* Your objective
Each entry below has to be written out again without any change.

* Working data
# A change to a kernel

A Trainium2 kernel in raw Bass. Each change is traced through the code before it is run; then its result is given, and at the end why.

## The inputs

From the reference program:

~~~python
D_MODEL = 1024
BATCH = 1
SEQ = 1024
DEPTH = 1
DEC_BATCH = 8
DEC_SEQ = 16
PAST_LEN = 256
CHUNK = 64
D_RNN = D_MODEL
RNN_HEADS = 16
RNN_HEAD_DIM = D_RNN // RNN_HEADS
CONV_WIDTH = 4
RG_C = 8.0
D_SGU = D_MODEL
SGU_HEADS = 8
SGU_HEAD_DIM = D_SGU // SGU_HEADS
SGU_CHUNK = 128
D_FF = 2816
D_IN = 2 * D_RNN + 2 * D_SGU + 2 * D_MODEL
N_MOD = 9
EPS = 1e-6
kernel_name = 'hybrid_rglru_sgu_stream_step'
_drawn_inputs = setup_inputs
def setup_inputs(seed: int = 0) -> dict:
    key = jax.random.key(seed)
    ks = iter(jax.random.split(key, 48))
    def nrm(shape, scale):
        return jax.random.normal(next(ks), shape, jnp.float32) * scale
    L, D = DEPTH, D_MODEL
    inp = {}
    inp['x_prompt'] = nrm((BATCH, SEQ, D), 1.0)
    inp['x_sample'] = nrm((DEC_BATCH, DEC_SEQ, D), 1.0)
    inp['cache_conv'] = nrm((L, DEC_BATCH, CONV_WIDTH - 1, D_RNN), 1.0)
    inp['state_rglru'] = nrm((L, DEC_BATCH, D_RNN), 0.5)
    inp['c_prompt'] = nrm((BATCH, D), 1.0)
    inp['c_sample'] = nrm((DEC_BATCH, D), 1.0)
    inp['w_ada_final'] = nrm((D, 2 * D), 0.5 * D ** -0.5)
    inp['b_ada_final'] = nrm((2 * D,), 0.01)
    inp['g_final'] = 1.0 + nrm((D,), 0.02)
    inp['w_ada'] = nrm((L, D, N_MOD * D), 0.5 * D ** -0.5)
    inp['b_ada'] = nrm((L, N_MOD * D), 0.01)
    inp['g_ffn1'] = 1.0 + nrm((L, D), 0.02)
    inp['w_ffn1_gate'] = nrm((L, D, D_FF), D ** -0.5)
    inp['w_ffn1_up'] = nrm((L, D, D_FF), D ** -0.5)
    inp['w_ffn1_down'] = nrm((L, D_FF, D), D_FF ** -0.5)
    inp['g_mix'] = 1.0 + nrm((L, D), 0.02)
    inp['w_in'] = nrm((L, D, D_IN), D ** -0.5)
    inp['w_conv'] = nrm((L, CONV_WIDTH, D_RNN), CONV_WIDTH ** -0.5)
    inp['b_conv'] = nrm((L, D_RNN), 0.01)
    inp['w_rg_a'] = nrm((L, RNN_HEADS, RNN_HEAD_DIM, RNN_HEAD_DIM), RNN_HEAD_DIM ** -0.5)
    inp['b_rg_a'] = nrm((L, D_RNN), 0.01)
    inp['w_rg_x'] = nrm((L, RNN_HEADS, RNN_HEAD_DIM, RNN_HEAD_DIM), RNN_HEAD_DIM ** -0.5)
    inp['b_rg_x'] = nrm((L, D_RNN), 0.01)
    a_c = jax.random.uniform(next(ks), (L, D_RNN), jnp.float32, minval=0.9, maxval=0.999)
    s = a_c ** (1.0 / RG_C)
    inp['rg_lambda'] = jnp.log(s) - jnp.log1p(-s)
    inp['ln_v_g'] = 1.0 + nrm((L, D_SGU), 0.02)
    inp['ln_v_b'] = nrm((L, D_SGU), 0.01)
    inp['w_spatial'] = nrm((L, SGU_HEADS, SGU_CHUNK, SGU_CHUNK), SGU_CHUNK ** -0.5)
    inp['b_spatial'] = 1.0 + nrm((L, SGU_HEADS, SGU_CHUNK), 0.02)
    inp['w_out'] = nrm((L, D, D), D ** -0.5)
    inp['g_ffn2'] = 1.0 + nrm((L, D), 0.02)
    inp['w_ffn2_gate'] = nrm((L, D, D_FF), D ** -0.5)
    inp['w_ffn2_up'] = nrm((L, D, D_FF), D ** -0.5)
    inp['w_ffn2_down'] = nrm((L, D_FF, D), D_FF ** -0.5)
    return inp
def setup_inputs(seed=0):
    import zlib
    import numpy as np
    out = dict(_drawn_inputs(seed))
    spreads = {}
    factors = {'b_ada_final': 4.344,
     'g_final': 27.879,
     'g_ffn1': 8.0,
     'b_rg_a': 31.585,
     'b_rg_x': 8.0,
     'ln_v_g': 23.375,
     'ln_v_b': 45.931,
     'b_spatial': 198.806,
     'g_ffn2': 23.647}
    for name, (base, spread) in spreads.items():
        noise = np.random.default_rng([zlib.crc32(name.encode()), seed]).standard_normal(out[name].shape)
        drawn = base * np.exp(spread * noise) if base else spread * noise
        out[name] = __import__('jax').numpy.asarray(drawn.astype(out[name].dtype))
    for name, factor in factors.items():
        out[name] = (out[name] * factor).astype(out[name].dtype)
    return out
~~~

* Response
# A change to a kernel

A Trainium2 kernel in raw Bass. Each change is traced through the code before it is run; then its result is given, and at the end why.

## The inputs

From the reference program:

~~~python
D_MODEL = 1024
BATCH = 1
SEQ = 1024
DEPTH = 1
DEC_BATCH = 8
DEC_SEQ = 16
PAST_LEN = 256
CHUNK = 64
D_RNN = D_MODEL
RNN_HEADS = 16
RNN_HEAD_DIM = D_RNN // RNN_HEADS
CONV_WIDTH = 4
RG_C = 8.0
D_SGU = D_MODEL
SGU_HEADS = 8
SGU_HEAD_DIM = D_SGU // SGU_HEADS
SGU_CHUNK = 128
D_FF = 2816
D_IN = 2 * D_RNN + 2 * D_SGU + 2 * D_MODEL
N_MOD = 9
EPS = 1e-6
kernel_name = 'hybrid_rglru_sgu_stream_step'
_drawn_inputs = setup_inputs
def setup_inputs(seed: int = 0) -> dict:
    key = jax.random.key(seed)
    ks = iter(jax.random.split(key, 48))
    def nrm(shape, scale):
        return jax.random.normal(next(ks), shape, jnp.float32) * scale
    L, D = DEPTH, D_MODEL
    inp = {}
    inp['x_prompt'] = nrm((BATCH, SEQ, D), 1.0)
    inp['x_sample'] = nrm((DEC_BATCH, DEC_SEQ, D), 1.0)
    inp['cache_conv'] = nrm((L, DEC_BATCH, CONV_WIDTH - 1, D_RNN), 1.0)
    inp['state_rglru'] = nrm((L, DEC_BATCH, D_RNN), 0.5)
    inp['c_prompt'] = nrm((BATCH, D), 1.0)
    inp['c_sample'] = nrm((DEC_BATCH, D), 1.0)
    inp['w_ada_final'] = nrm((D, 2 * D), 0.5 * D ** -0.5)
    inp['b_ada_final'] = nrm((2 * D,), 0.01)
    inp['g_final'] = 1.0 + nrm((D,), 0.02)
    inp['w_ada'] = nrm((L, D, N_MOD * D), 0.5 * D ** -0.5)
    inp['b_ada'] = nrm((L, N_MOD * D), 0.01)
    inp['g_ffn1'] = 1.0 + nrm((L, D), 0.02)
    inp['w_ffn1_gate'] = nrm((L, D, D_FF), D ** -0.5)
    inp['w_ffn1_up'] = nrm((L, D, D_FF), D ** -0.5)
    inp['w_ffn1_down'] = nrm((L, D_FF, D), D_FF ** -0.5)
    inp['g_mix'] = 1.0 + nrm((L, D), 0.02)
    inp['w_in'] = nrm((L, D, D_IN), D ** -0.5)
    inp['w_conv'] = nrm((L, CONV_WIDTH, D_RNN), CONV_WIDTH ** -0.5)
    inp['b_conv'] = nrm((L, D_RNN), 0.01)
    inp['w_rg_a'] = nrm((L, RNN_HEADS, RNN_HEAD_DIM, RNN_HEAD_DIM), RNN_HEAD_DIM ** -0.5)
    inp['b_rg_a'] = nrm((L, D_RNN), 0.01)
    inp['w_rg_x'] = nrm((L, RNN_HEADS, RNN_HEAD_DIM, RNN_HEAD_DIM), RNN_HEAD_DIM ** -0.5)
    inp['b_rg_x'] = nrm((L, D_RNN), 0.01)
    a_c = jax.random.uniform(next(ks), (L, D_RNN), jnp.float32, minval=0.9, maxval=0.999)
    s = a_c ** (1.0 / RG_C)
    inp['rg_lambda'] = jnp.log(s) - jnp.log1p(-s)
    inp['ln_v_g'] = 1.0 + nrm((L, D_SGU), 0.02)
    inp['ln_v_b'] = nrm((L, D_SGU), 0.01)
    inp['w_spatial'] = nrm((L, SGU_HEADS, SGU_CHUNK, SGU_CHUNK), SGU_CHUNK ** -0.5)
    inp['b_spatial'] = 1.0 + nrm((L, SGU_HEADS, SGU_CHUNK), 0.02)
    inp['w_out'] = nrm((L, D, D), D ** -0.5)
    inp['g_ffn2'] = 1.0 + nrm((L, D), 0.02)
    inp['w_ffn2_gate'] = nrm((L, D, D_FF), D ** -0.5)
    inp['w_ffn2_up'] = nrm((L, D, D_FF), D ** -0.5)
    inp['w_ffn2_down'] = nrm((L, D_FF, D), D_FF ** -0.5)
    return inp
def setup_inputs(seed=0):
    import zlib
    import numpy as np
    out = dict(_drawn_inputs(seed))
    spreads = {}
    factors = {'b_ada_final': 4.344,
     'g_final': 27.879,
     'g_ffn1': 8.0,
     'b_rg_a': 31.585,
     'b_rg_x': 8.0,
     'ln_v_g': 23.375,
     'ln_v_b': 45.931,
     'b_spatial': 198.806,
     'g_ffn2': 23.647}
    for name, (base, spread) in spreads.items():
        noise = np.random.default_rng([zlib.crc32(name.encode()), seed]).standard_normal(out[name].shape)
        drawn = base * np.exp(spread * noise) if base else spread * noise
        out[name] = __import__('jax').numpy.asarray(drawn.astype(out[name].dtype))
    for name, factor in factors.items():
        out[name] = (out[name] * factor).astype(out[name].dtype)
    return out
~~~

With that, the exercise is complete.